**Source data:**
+===+

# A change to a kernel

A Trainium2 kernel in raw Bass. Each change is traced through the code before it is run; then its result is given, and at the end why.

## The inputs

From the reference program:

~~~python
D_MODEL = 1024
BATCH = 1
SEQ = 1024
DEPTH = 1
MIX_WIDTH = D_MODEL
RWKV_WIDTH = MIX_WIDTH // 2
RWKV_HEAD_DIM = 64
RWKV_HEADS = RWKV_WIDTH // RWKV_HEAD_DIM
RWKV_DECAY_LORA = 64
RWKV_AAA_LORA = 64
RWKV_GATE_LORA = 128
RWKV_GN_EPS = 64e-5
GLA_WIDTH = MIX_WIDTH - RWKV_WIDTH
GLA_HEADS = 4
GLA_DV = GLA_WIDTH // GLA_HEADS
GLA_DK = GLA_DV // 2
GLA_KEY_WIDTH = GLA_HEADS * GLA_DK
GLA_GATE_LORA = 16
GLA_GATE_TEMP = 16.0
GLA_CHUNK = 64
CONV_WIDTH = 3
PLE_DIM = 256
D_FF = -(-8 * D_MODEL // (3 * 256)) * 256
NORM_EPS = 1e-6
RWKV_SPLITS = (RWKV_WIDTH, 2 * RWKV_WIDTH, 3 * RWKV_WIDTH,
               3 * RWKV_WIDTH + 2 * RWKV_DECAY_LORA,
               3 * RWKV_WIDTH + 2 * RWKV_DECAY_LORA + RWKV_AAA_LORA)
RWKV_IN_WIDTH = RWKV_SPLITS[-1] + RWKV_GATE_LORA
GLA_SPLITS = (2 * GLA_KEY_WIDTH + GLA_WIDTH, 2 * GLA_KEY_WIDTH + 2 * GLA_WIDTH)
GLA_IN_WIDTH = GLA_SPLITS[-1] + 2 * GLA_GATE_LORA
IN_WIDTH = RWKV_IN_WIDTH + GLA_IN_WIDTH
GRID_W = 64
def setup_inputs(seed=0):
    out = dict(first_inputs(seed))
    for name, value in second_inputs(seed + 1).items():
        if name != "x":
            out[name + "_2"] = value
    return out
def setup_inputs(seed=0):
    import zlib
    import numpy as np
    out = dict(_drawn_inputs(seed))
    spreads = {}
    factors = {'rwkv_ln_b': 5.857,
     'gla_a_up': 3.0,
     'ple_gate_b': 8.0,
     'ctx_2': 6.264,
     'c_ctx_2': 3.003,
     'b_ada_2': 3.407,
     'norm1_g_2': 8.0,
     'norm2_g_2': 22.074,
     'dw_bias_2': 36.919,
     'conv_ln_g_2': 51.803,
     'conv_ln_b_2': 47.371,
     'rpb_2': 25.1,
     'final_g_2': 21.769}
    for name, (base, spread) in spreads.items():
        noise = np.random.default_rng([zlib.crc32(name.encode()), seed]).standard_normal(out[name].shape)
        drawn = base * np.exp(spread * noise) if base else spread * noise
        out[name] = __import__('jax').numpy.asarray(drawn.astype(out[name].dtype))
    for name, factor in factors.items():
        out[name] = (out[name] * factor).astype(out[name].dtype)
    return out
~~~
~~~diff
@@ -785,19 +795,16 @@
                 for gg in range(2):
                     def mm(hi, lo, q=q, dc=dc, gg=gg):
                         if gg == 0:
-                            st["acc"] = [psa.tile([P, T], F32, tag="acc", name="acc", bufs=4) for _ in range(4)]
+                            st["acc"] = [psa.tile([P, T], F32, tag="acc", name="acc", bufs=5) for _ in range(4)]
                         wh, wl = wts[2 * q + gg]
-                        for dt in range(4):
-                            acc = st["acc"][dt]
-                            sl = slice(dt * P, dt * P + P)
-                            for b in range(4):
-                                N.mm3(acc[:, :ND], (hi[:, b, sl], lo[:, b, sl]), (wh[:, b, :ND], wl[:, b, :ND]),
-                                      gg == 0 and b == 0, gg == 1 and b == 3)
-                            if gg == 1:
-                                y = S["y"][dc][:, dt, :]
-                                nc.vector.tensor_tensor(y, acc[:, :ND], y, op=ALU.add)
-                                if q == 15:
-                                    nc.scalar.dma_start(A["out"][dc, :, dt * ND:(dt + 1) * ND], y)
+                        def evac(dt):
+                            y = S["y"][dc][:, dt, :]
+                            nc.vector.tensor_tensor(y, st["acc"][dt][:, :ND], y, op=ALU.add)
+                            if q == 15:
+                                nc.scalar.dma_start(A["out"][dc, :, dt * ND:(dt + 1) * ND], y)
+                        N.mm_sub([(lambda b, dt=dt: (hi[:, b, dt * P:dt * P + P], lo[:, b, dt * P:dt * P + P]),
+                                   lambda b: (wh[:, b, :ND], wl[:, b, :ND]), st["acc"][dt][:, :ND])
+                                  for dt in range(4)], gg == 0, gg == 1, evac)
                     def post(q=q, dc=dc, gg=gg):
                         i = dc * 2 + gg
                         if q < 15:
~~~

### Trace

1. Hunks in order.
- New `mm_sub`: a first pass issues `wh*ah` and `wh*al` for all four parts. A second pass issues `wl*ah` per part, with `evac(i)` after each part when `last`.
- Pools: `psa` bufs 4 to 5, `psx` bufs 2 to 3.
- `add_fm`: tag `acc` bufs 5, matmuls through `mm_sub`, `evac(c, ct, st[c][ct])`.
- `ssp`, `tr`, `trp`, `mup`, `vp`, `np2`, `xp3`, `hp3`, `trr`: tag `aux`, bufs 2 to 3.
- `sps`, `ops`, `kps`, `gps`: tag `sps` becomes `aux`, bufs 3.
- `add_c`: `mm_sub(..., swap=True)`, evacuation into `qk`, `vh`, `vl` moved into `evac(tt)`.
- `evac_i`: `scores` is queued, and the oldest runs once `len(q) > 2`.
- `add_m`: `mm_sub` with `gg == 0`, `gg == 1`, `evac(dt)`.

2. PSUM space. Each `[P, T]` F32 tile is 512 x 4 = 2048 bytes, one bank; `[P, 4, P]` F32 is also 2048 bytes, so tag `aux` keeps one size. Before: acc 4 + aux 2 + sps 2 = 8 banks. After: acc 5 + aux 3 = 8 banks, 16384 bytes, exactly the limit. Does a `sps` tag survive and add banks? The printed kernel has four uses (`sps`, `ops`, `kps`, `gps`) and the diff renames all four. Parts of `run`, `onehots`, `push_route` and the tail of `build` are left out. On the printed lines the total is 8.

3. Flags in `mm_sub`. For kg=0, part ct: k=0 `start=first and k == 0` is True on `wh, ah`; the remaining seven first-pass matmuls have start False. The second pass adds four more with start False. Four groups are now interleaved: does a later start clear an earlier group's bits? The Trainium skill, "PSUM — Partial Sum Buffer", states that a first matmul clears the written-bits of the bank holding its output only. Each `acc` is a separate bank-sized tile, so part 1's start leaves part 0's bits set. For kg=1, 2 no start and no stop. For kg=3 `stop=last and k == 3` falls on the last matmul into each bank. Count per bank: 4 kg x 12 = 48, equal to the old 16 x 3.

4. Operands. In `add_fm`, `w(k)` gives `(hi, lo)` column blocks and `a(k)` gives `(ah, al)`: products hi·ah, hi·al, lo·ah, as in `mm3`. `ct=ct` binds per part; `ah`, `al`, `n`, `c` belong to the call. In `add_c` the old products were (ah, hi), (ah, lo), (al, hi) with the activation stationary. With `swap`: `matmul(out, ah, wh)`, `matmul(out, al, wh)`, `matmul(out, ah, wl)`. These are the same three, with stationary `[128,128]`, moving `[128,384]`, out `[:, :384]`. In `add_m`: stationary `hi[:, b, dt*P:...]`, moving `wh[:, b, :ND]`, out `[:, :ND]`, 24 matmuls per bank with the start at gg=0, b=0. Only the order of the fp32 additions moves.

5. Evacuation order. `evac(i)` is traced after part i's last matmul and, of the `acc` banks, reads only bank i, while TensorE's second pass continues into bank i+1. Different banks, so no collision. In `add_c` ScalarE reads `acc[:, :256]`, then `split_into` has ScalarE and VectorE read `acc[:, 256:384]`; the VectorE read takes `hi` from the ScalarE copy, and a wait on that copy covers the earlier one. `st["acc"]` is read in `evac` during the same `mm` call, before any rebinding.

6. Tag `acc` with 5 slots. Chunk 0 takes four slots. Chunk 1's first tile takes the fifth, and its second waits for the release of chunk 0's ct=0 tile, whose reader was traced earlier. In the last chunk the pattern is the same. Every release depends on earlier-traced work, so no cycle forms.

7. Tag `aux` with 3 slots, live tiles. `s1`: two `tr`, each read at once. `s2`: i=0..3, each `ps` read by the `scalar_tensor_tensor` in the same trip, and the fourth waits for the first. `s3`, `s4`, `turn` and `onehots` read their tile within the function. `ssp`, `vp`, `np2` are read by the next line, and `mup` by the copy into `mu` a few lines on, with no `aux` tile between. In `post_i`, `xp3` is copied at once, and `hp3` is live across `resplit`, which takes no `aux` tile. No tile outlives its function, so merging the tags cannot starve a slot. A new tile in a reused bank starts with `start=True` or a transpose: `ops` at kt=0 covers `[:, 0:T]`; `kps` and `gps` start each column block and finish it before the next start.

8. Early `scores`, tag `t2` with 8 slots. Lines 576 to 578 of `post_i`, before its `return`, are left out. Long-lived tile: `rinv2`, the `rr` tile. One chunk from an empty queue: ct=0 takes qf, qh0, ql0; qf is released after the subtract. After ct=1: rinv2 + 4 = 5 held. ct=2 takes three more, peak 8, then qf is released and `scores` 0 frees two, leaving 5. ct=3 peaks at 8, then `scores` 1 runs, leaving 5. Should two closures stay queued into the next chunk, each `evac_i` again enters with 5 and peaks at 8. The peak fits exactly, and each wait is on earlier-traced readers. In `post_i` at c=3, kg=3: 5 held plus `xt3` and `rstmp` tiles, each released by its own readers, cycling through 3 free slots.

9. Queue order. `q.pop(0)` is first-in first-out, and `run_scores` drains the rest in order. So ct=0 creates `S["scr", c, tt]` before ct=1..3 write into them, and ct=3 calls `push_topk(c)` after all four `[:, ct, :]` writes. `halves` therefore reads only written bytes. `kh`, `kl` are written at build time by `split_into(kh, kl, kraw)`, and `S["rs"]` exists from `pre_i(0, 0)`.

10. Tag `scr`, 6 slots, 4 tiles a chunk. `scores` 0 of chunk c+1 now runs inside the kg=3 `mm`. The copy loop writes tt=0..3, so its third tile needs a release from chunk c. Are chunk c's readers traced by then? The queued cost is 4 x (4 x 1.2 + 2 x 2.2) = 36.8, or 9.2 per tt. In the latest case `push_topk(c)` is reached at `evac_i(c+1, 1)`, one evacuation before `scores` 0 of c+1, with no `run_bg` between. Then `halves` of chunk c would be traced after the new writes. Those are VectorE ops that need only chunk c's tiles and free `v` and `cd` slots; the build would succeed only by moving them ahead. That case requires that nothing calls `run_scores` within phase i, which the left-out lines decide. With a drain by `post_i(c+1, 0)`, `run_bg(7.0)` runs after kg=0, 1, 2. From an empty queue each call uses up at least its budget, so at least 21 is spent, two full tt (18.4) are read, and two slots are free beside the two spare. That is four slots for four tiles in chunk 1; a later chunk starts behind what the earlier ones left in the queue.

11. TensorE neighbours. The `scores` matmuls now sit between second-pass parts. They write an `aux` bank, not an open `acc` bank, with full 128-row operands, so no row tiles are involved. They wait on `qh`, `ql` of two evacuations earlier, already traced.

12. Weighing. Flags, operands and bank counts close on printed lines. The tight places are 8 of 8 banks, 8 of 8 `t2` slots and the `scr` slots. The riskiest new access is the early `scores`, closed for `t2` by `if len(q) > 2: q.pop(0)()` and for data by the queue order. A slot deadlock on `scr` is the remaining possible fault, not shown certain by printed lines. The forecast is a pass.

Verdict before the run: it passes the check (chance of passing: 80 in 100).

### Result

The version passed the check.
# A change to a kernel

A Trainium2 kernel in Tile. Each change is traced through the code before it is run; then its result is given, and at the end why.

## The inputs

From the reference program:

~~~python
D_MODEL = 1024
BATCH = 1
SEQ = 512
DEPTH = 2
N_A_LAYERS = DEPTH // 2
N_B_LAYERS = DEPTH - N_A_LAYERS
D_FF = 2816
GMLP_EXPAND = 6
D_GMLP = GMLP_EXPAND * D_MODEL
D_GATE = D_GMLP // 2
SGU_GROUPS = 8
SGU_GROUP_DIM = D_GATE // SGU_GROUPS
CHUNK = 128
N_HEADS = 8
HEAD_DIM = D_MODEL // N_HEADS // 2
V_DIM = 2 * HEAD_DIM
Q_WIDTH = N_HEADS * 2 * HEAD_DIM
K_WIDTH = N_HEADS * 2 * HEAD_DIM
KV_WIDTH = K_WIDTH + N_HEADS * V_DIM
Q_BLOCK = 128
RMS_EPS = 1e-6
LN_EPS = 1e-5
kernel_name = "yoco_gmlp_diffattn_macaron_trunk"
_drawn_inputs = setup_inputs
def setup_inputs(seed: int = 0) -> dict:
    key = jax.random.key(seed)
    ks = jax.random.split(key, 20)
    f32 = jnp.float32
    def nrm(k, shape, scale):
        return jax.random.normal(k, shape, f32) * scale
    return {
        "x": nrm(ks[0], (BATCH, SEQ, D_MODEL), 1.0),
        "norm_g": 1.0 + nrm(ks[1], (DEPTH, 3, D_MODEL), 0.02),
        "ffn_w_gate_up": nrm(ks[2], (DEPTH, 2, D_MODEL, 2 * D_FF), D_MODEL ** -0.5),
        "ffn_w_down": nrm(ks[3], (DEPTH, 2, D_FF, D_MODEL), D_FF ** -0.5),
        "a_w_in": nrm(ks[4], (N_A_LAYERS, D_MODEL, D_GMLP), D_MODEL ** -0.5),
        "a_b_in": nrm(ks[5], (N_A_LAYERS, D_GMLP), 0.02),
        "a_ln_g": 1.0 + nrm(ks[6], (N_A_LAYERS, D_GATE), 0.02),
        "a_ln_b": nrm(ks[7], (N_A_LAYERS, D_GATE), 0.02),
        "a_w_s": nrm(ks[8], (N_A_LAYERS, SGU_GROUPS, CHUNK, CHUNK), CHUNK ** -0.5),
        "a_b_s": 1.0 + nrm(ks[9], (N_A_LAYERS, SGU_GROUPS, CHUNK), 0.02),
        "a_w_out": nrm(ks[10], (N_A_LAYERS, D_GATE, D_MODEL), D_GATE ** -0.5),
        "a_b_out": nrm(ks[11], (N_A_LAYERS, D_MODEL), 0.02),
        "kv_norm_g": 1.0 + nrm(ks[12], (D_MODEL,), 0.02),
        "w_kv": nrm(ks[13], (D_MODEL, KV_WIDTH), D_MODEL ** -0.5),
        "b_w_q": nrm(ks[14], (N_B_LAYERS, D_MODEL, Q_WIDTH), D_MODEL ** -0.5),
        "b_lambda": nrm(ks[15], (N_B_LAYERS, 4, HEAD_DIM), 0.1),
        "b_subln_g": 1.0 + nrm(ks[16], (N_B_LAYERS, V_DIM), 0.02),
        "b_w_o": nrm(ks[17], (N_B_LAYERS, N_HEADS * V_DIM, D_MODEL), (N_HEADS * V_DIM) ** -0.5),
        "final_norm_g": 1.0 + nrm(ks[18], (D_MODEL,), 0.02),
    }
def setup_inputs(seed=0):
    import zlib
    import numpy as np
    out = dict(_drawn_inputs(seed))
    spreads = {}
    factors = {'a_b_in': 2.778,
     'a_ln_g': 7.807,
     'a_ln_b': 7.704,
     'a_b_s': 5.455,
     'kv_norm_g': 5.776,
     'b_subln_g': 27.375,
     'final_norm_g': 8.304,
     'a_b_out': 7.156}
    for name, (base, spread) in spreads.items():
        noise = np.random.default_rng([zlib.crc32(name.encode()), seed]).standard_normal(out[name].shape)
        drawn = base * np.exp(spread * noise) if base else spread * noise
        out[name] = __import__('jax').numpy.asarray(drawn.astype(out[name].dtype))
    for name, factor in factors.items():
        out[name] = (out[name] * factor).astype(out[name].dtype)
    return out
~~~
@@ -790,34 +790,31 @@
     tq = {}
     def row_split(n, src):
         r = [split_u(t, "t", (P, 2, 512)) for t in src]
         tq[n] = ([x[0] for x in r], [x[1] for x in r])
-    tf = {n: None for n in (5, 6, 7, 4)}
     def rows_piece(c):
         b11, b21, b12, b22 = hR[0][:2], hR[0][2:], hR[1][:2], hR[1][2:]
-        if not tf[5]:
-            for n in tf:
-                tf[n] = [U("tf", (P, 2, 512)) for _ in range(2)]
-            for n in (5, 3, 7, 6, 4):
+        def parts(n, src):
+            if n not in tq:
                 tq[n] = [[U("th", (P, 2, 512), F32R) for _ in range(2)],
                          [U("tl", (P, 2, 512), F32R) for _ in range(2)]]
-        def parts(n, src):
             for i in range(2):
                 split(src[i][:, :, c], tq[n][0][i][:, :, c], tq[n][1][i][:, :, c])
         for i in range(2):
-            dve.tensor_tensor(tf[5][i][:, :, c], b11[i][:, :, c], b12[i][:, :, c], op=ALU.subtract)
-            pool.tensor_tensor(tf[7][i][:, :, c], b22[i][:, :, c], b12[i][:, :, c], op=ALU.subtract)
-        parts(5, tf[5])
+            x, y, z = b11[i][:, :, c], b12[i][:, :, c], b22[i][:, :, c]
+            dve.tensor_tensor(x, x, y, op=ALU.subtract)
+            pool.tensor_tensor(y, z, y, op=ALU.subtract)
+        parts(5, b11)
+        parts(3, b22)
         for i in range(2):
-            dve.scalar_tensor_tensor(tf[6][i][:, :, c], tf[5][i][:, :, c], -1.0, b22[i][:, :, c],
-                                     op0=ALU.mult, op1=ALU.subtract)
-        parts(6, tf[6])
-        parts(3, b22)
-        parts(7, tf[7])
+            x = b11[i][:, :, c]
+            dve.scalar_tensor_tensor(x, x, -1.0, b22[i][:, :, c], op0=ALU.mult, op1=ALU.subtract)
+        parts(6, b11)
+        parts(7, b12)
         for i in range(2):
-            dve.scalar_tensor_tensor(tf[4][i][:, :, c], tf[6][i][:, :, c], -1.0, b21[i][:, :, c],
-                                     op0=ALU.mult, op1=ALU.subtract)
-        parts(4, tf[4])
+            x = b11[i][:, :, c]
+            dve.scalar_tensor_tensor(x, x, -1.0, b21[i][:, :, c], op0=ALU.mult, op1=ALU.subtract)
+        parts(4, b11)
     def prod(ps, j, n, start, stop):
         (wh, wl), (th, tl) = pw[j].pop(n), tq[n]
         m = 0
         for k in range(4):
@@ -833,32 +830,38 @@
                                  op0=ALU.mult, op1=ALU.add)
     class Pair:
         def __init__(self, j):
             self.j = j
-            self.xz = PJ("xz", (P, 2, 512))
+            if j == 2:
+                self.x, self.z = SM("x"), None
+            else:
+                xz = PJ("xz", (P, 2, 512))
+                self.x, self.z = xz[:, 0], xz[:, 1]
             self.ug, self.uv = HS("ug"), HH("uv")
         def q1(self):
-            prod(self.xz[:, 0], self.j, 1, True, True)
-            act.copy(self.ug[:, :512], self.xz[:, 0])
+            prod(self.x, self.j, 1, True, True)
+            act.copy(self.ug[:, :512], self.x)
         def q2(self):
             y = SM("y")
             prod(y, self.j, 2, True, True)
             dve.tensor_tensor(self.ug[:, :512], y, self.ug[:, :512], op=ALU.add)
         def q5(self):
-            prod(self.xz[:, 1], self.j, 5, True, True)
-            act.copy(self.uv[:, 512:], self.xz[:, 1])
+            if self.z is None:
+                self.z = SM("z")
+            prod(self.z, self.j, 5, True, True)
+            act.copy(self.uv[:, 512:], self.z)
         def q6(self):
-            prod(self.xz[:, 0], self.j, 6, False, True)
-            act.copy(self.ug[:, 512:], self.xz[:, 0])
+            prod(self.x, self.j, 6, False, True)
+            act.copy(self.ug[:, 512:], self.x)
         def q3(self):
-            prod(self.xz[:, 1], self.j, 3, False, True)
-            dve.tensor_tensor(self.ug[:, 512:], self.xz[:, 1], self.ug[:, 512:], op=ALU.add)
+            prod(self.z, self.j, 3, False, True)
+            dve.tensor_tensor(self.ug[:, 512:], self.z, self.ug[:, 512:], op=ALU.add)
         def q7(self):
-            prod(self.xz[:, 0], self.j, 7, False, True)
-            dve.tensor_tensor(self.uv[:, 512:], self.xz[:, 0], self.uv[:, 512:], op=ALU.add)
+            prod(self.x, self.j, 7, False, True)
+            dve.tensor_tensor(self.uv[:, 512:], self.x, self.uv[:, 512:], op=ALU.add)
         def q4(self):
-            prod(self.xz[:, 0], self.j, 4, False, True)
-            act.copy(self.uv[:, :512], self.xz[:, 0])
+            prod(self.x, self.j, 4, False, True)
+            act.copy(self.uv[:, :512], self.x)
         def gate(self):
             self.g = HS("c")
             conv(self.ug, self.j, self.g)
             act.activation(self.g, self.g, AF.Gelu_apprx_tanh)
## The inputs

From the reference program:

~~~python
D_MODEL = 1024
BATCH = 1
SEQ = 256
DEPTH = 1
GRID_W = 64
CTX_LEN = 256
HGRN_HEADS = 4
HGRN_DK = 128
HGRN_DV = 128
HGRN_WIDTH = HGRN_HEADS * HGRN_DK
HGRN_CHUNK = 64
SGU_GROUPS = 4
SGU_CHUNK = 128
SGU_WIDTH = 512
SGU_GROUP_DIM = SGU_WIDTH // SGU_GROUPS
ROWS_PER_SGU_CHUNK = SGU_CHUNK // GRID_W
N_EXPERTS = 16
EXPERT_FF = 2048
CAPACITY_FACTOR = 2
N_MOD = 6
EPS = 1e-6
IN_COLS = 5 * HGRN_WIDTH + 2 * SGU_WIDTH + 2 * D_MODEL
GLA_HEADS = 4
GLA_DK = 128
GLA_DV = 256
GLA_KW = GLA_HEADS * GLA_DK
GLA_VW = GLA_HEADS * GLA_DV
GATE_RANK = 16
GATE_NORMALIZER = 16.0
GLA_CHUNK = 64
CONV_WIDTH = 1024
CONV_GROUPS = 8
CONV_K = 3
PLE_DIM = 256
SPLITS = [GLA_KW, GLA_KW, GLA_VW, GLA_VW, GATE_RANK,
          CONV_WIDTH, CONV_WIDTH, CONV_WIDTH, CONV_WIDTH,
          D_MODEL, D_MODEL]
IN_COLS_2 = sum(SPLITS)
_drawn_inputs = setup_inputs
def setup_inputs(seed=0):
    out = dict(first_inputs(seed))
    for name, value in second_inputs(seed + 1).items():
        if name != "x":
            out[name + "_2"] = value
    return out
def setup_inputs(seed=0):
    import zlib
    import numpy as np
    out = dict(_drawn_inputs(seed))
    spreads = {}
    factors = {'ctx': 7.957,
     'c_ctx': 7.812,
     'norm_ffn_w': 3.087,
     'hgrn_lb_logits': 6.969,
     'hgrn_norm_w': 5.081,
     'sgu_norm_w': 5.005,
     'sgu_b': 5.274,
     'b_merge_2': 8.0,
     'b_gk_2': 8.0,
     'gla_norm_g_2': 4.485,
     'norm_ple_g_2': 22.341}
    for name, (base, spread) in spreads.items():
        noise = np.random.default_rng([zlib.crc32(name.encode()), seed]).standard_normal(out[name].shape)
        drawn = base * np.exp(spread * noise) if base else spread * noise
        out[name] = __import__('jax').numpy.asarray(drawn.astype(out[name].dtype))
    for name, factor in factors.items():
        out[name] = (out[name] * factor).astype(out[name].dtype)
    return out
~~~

+===+

**Exercise brief:**
Among the records above, a stretch begins at the line containing "a first pass" and ends at the line containing "2. PSUM space.". Restate that stretch word for word, and nothing else.

**Result of this task:**
- New `mm_sub`: a first pass issues `wh*ah` and `wh*al` for all four parts. A second pass issues `wl*ah` per part, with `evac(i)` after each part when `last`.
- Pools: `psa` bufs 4 to 5, `psx` bufs 2 to 3.
- `add_fm`: tag `acc` bufs 5, matmuls through `mm_sub`, `evac(c, ct, st[c][ct])`.
- `ssp`, `tr`, `trp`, `mup`, `vp`, `np2`, `xp3`, `hp3`, `trr`: tag `aux`, bufs 2 to 3.
- `sps`, `ops`, `kps`, `gps`: tag `sps` becomes `aux`, bufs 3.
- `add_c`: `mm_sub(..., swap=True)`, evacuation into `qk`, `vh`, `vl` moved into `evac(tt)`.
- `evac_i`: `scores` is queued, and the oldest runs once `len(q) > 2`.
- `add_m`: `mm_sub` with `gg == 0`, `gg == 1`, `evac(dt)`.

2. PSUM space. Each `[P, T]` F32 tile is 512 x 4 = 2048 bytes, one bank; `[P, 4, P]` F32 is also 2048 bytes, so tag `aux` keeps one size. Before: acc 4 + aux 2 + sps 2 = 8 banks. After: acc 5 + aux 3 = 8 banks, 16384 bytes, exactly the limit. Does a `sps` tag survive and add banks? The printed kernel has four uses (`sps`, `ops`, `kps`, `gps`) and the diff renames all four. Parts of `run`, `onehots`, `push_route` and the tail of `build` are left out. On the printed lines the total is 8.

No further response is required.